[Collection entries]
○ ○ ○ ○ ○ ○ ○

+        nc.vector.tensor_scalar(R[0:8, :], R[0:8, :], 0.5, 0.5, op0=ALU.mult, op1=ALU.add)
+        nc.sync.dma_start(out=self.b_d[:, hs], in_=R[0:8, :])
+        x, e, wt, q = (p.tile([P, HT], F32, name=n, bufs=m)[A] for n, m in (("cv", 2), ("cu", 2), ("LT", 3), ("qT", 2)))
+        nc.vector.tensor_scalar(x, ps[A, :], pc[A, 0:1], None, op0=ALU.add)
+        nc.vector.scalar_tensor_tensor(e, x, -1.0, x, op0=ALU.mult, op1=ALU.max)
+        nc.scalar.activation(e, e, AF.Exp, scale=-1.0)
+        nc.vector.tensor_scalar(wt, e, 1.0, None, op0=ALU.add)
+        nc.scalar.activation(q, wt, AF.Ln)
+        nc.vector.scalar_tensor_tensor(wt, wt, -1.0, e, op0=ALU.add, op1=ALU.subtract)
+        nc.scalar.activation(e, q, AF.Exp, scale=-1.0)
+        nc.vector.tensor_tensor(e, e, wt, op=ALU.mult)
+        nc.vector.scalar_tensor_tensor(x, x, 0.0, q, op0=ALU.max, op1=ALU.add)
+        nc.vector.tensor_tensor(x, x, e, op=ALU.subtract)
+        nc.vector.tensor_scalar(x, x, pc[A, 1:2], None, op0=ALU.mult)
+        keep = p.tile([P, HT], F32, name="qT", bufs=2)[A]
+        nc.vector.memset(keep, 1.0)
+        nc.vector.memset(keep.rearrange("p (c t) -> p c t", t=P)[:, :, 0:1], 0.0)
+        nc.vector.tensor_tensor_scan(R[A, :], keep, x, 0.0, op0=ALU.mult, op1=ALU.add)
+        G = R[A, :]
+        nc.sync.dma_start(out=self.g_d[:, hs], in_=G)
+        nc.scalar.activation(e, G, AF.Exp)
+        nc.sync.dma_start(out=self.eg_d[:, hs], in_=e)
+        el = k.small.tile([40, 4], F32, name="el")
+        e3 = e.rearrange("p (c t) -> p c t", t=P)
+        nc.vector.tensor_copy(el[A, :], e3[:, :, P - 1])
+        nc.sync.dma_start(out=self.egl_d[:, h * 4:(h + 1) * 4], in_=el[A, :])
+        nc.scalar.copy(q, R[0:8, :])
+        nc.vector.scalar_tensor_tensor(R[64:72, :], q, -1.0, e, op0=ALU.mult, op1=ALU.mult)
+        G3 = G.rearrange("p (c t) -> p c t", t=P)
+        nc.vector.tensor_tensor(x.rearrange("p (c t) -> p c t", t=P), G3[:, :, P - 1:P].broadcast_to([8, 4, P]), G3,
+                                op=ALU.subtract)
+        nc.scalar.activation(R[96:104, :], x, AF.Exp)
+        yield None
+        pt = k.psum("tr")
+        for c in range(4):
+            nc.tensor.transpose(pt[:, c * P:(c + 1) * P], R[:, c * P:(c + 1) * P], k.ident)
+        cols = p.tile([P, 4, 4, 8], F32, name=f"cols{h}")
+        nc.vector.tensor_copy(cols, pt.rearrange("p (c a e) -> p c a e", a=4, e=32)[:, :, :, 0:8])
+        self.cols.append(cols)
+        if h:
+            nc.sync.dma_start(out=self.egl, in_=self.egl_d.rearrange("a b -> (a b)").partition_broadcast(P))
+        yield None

○ ○ ○ ○ ○ ○ ○

* Exercise directions
Bring together every line in the entries that holds the string "tile".

* Exercise answer
+        x, e, wt, q = (p.tile([P, HT], F32, name=n, bufs=m)[A] for n, m in (("cv", 2), ("cu", 2), ("LT", 3), ("qT", 2)))
+        keep = p.tile([P, HT], F32, name="qT", bufs=2)[A]
+        el = k.small.tile([40, 4], F32, name="el")
+        cols = p.tile([P, 4, 4, 8], F32, name=f"cols{h}")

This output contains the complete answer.